- WHAT IS NEEDED
Show each line of the entries below in which the word "adds" appears.

- EXTRACTED DATA
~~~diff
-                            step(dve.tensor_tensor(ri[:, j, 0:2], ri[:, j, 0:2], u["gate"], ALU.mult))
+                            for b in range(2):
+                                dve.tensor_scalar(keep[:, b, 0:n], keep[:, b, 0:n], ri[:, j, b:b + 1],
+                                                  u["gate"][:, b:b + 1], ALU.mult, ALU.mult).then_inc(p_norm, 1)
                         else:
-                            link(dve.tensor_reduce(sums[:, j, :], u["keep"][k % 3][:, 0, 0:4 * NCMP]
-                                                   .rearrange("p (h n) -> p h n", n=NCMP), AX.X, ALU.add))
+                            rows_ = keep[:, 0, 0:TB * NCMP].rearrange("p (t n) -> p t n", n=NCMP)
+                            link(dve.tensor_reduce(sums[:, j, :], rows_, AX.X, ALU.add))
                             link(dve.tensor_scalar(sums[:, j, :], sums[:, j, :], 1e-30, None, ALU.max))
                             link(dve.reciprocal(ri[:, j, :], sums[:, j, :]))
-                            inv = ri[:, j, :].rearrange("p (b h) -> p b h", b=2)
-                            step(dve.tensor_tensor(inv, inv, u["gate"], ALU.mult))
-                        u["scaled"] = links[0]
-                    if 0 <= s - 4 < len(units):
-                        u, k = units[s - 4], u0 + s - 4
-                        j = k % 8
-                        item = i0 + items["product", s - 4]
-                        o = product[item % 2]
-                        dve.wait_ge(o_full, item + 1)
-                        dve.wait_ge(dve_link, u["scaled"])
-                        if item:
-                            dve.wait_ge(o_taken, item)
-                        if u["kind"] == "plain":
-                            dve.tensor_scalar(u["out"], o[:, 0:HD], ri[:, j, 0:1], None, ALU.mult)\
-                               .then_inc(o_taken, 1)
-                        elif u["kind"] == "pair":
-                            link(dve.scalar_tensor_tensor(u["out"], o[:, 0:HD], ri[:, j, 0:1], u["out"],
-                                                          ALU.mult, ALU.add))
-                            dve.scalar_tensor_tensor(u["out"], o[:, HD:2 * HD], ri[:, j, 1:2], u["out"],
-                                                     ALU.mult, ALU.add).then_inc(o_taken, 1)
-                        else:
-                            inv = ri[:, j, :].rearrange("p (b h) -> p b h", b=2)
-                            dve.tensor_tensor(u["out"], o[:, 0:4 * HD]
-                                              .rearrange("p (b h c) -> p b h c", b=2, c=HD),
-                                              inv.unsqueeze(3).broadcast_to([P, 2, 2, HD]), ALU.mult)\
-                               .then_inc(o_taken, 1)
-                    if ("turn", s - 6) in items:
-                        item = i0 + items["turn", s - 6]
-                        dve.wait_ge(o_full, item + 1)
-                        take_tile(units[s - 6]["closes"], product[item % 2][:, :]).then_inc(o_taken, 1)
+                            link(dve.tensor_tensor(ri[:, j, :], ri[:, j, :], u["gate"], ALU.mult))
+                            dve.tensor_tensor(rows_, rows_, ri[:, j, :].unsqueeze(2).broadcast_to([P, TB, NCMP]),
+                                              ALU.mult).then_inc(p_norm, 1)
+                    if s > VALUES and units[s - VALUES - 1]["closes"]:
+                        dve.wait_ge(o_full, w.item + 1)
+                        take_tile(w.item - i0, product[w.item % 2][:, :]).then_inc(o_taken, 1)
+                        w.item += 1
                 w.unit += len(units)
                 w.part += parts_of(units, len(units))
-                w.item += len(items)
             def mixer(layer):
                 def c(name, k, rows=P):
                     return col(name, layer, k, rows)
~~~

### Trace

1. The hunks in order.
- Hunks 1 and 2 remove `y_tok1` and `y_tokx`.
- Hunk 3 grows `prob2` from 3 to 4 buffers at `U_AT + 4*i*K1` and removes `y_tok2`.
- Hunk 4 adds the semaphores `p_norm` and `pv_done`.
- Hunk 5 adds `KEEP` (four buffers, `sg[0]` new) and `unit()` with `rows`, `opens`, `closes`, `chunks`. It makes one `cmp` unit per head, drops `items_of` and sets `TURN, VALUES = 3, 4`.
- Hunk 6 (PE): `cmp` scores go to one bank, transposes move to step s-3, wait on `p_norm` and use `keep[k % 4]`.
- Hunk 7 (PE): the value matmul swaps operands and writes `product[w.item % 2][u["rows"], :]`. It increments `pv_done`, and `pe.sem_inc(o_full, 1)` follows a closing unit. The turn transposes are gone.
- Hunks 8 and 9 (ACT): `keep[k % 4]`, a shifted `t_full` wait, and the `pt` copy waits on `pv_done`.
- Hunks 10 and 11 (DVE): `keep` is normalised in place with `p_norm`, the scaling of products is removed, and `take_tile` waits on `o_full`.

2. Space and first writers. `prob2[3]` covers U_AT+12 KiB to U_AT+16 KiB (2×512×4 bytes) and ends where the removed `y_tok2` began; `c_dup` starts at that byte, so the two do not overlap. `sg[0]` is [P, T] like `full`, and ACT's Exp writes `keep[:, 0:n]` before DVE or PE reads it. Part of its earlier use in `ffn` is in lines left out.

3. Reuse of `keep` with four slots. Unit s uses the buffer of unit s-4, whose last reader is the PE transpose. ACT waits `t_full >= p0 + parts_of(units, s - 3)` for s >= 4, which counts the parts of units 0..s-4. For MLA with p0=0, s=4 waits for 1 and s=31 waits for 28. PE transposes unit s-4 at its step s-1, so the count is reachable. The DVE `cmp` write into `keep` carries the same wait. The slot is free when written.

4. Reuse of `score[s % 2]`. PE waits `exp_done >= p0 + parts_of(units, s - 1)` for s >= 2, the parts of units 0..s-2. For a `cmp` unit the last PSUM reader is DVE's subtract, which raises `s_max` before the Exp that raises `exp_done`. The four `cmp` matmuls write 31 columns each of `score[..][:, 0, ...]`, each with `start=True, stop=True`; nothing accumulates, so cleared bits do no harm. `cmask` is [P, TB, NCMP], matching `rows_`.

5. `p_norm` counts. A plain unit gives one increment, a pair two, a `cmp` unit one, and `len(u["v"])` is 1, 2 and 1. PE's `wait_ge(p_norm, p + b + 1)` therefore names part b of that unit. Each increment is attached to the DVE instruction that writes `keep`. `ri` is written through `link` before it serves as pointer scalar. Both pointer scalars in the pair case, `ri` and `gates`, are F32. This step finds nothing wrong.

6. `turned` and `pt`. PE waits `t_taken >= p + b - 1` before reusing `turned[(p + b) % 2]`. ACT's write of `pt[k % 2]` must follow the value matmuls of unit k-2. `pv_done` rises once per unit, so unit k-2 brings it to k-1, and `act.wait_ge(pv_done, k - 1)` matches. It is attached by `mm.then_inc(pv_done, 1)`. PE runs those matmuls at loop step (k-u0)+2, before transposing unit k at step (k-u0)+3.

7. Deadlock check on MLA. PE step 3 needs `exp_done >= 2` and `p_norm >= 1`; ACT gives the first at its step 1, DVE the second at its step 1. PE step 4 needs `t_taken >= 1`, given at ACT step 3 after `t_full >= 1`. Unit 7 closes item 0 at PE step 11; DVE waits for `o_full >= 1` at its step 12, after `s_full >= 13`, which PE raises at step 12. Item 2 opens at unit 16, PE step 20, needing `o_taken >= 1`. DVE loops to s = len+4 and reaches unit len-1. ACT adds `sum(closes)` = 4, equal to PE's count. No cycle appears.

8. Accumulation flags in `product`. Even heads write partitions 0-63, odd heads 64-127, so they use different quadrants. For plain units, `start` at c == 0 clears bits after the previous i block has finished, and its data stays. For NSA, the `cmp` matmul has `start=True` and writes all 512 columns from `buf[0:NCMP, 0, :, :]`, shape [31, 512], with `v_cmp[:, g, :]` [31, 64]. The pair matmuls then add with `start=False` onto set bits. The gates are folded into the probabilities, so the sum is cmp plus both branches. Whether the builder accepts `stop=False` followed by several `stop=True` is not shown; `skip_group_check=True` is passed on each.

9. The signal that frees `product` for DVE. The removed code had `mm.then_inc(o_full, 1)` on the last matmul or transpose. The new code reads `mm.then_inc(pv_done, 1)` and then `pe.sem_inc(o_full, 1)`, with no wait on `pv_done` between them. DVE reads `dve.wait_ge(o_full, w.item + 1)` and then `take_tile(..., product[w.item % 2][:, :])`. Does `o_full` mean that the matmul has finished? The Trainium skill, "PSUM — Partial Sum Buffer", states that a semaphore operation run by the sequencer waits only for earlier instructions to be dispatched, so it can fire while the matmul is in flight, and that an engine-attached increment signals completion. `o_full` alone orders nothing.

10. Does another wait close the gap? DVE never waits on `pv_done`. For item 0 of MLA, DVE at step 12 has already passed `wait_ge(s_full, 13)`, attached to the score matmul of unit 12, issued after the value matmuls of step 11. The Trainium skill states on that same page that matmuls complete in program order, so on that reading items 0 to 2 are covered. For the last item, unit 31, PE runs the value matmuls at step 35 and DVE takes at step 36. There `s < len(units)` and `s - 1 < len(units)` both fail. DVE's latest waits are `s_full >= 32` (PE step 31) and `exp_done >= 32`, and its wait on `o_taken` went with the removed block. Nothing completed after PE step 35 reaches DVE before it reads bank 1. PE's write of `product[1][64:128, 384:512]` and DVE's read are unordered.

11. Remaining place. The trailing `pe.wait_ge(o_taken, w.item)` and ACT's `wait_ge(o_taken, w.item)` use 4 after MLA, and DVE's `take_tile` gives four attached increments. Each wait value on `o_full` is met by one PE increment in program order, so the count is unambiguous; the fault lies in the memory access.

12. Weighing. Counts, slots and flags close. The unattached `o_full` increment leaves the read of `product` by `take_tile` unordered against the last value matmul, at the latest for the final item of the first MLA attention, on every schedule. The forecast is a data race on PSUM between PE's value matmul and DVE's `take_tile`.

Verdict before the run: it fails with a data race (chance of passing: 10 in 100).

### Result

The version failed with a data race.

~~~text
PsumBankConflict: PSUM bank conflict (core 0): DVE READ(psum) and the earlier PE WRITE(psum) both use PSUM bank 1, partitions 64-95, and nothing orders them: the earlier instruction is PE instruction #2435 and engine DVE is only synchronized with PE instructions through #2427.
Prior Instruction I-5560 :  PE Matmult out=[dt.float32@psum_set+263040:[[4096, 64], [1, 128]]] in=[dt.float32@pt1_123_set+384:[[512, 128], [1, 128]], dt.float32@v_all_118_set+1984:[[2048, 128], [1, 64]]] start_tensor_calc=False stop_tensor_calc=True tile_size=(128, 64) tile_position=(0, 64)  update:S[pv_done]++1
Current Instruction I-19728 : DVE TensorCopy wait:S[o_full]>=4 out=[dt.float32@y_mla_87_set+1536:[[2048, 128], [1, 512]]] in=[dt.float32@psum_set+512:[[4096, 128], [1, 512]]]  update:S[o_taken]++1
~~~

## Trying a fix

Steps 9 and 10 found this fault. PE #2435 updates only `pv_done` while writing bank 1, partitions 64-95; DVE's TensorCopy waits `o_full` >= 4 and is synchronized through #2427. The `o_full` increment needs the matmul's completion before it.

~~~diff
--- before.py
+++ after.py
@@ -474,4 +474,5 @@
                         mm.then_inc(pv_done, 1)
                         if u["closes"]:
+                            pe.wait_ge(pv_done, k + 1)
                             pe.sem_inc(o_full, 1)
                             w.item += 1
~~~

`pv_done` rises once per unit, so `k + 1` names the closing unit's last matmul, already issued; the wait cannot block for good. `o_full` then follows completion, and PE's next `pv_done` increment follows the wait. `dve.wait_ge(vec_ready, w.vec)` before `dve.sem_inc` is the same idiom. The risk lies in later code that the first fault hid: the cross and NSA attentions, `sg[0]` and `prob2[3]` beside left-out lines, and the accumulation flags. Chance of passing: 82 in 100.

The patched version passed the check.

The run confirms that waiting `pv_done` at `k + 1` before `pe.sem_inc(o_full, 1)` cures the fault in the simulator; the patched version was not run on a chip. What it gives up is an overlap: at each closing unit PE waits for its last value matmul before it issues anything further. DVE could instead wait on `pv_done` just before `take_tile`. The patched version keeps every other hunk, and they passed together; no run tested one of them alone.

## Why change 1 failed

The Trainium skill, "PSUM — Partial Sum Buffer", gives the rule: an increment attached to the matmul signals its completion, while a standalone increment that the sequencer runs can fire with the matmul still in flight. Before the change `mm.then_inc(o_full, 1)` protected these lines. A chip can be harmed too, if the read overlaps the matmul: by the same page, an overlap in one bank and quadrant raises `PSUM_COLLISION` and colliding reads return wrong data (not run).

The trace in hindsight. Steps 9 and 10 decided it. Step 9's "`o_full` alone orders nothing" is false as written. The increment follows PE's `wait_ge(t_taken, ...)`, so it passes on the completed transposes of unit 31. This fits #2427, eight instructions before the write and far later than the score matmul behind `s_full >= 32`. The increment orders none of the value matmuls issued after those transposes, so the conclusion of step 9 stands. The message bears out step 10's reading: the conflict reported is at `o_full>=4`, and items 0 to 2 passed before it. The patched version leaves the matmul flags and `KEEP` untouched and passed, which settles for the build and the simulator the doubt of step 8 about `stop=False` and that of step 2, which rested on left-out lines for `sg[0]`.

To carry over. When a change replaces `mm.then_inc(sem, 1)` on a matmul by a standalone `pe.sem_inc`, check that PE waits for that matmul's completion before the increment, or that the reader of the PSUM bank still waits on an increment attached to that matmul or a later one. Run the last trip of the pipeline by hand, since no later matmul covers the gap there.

- RESULT OF THE EXERCISE
- Hunk 4 adds the semaphores `p_norm` and `pv_done`.
- Hunk 5 adds `KEEP` (four buffers, `sg[0]` new) and `unit()` with `rows`, `opens`, `closes`, `chunks`. It makes one `cmp` unit per head, drops `items_of` and sets `TURN, VALUES = 3, 4`.
7. Deadlock check on MLA. PE step 3 needs `exp_done >= 2` and `p_norm >= 1`; ACT gives the first at its step 1, DVE the second at its step 1. PE step 4 needs `t_taken >= 1`, given at ACT step 3 after `t_full >= 1`. Unit 7 closes item 0 at PE step 11; DVE waits for `o_full >= 1` at its step 12, after `s_full >= 13`, which PE raises at step 12. Item 2 opens at unit 16, PE step 20, needing `o_taken >= 1`. DVE loops to s = len+4 and reaches unit len-1. ACT adds `sum(closes)` = 4, equal to PE's count. No cycle appears.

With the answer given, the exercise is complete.